(Supplied records begins)
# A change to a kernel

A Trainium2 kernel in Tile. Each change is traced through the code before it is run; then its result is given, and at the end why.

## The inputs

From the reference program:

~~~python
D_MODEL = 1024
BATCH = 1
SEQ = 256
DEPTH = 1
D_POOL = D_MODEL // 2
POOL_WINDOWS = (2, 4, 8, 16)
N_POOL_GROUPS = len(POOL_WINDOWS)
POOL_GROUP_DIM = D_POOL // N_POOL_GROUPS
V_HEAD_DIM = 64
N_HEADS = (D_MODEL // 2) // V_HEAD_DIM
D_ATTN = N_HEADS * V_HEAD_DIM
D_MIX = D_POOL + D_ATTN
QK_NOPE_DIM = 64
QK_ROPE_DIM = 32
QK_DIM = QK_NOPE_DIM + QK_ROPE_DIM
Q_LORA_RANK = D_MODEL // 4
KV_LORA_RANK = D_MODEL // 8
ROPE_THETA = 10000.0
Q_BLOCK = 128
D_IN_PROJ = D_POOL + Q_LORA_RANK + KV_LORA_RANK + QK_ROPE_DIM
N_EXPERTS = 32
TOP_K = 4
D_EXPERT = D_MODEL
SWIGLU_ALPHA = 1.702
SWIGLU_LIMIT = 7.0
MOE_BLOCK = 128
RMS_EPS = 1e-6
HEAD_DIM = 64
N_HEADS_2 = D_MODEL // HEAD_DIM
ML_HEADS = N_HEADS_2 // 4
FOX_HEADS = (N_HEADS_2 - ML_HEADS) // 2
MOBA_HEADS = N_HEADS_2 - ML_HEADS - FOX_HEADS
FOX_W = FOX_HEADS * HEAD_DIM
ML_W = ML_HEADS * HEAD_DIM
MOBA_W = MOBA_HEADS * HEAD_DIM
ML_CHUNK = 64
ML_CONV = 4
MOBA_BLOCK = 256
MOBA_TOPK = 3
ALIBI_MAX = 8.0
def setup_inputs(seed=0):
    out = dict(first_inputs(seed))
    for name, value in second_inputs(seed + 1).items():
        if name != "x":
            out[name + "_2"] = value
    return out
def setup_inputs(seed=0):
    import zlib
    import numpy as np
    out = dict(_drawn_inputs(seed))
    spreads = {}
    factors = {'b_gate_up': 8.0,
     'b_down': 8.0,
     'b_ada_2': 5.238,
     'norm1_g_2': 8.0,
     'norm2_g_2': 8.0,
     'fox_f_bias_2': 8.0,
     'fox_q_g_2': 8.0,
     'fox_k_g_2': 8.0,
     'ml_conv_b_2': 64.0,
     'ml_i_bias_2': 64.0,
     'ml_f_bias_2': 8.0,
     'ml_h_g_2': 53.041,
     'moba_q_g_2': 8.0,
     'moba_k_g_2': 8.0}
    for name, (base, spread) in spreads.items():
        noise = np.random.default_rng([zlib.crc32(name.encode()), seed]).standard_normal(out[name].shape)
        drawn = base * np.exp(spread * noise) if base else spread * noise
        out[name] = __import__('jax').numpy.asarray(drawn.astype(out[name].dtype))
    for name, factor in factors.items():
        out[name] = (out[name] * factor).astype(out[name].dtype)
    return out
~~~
(Supplied records ends)
Exercise description
Copy out only the lines above from the one with "MOBA_HEADS = N_HEADS_2 - ML_HEADS - FOX_HEADS" to the one with "out = dict(_drawn_inputs(seed))", inclusive, exactly as they stand.

Answer box
MOBA_HEADS = N_HEADS_2 - ML_HEADS - FOX_HEADS
FOX_W = FOX_HEADS * HEAD_DIM
ML_W = ML_HEADS * HEAD_DIM
MOBA_W = MOBA_HEADS * HEAD_DIM
ML_CHUNK = 64
ML_CONV = 4
MOBA_BLOCK = 256
MOBA_TOPK = 3
ALIBI_MAX = 8.0
def setup_inputs(seed=0):
    out = dict(first_inputs(seed))
    for name, value in second_inputs(seed + 1).items():
        if name != "x":
            out[name + "_2"] = value
    return out
def setup_inputs(seed=0):
    import zlib
    import numpy as np
    out = dict(_drawn_inputs(seed))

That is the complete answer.